- Provided data -
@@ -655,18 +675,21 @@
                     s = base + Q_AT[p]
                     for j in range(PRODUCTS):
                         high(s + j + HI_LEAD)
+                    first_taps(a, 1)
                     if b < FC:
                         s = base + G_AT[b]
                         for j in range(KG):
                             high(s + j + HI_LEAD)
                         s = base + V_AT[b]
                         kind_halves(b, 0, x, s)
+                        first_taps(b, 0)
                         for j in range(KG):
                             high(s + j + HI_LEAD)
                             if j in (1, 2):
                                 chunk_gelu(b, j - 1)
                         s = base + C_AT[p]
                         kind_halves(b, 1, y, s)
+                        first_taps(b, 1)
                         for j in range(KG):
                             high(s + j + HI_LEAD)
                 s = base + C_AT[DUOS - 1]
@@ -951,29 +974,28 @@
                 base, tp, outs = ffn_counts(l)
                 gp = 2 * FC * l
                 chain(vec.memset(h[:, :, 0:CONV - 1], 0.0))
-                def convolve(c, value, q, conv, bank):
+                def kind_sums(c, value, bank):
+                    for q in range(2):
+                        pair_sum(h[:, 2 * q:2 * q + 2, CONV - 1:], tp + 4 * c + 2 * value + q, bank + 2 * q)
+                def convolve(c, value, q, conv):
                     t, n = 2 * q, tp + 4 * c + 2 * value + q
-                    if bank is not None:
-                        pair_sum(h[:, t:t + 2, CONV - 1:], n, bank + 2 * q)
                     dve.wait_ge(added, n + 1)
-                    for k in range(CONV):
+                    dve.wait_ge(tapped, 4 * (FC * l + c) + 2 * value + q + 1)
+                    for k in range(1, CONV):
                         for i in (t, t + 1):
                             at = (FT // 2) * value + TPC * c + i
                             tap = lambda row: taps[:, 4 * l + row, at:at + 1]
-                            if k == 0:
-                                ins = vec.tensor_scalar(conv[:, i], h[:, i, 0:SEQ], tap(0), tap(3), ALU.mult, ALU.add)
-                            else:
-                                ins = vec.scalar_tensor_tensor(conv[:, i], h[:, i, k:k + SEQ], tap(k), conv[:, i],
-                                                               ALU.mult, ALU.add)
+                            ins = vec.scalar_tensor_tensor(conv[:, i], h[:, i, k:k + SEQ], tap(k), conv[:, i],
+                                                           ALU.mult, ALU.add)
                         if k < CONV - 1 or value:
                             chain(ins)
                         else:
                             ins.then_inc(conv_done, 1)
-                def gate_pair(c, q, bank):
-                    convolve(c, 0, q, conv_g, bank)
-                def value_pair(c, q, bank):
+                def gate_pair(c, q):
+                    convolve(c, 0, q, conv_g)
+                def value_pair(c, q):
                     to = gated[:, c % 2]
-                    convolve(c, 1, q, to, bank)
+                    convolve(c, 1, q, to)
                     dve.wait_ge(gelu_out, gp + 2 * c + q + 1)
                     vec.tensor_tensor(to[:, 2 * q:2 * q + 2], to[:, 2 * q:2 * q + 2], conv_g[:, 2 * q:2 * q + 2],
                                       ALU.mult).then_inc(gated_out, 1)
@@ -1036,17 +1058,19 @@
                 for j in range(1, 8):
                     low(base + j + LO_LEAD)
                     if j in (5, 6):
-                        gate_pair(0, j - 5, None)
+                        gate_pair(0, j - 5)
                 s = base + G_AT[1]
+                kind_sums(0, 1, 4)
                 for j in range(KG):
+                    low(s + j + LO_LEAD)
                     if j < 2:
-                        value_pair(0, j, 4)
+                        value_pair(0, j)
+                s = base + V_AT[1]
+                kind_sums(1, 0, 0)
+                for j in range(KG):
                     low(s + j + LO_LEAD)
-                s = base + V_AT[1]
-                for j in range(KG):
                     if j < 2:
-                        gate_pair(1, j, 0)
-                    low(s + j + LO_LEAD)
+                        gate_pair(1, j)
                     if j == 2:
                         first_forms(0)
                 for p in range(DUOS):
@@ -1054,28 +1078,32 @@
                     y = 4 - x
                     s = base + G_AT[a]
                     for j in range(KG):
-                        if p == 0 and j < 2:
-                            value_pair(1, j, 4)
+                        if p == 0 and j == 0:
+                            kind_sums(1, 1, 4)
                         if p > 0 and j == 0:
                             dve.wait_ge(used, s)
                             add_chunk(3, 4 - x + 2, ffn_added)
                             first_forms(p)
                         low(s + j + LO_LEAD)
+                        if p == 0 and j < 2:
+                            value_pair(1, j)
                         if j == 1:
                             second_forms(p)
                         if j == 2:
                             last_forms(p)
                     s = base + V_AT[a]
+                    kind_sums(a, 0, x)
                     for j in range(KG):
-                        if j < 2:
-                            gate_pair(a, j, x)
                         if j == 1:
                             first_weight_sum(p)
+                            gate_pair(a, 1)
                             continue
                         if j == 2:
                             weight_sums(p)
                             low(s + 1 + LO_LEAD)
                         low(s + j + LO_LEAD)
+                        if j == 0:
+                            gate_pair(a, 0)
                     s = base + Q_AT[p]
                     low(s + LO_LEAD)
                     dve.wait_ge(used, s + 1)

- Task item -
Reproduce the entries exactly, but only from their first line to the line holding "chain(vec.memset(h[:, :, 0:CONV", with that last line kept.

- Written response -
@@ -655,18 +675,21 @@
                     s = base + Q_AT[p]
                     for j in range(PRODUCTS):
                         high(s + j + HI_LEAD)
+                    first_taps(a, 1)
                     if b < FC:
                         s = base + G_AT[b]
                         for j in range(KG):
                             high(s + j + HI_LEAD)
                         s = base + V_AT[b]
                         kind_halves(b, 0, x, s)
+                        first_taps(b, 0)
                         for j in range(KG):
                             high(s + j + HI_LEAD)
                             if j in (1, 2):
                                 chunk_gelu(b, j - 1)
                         s = base + C_AT[p]
                         kind_halves(b, 1, y, s)
+                        first_taps(b, 1)
                         for j in range(KG):
                             high(s + j + HI_LEAD)
                 s = base + C_AT[DUOS - 1]
@@ -951,29 +974,28 @@
                 base, tp, outs = ffn_counts(l)
                 gp = 2 * FC * l
                 chain(vec.memset(h[:, :, 0:CONV - 1], 0.0))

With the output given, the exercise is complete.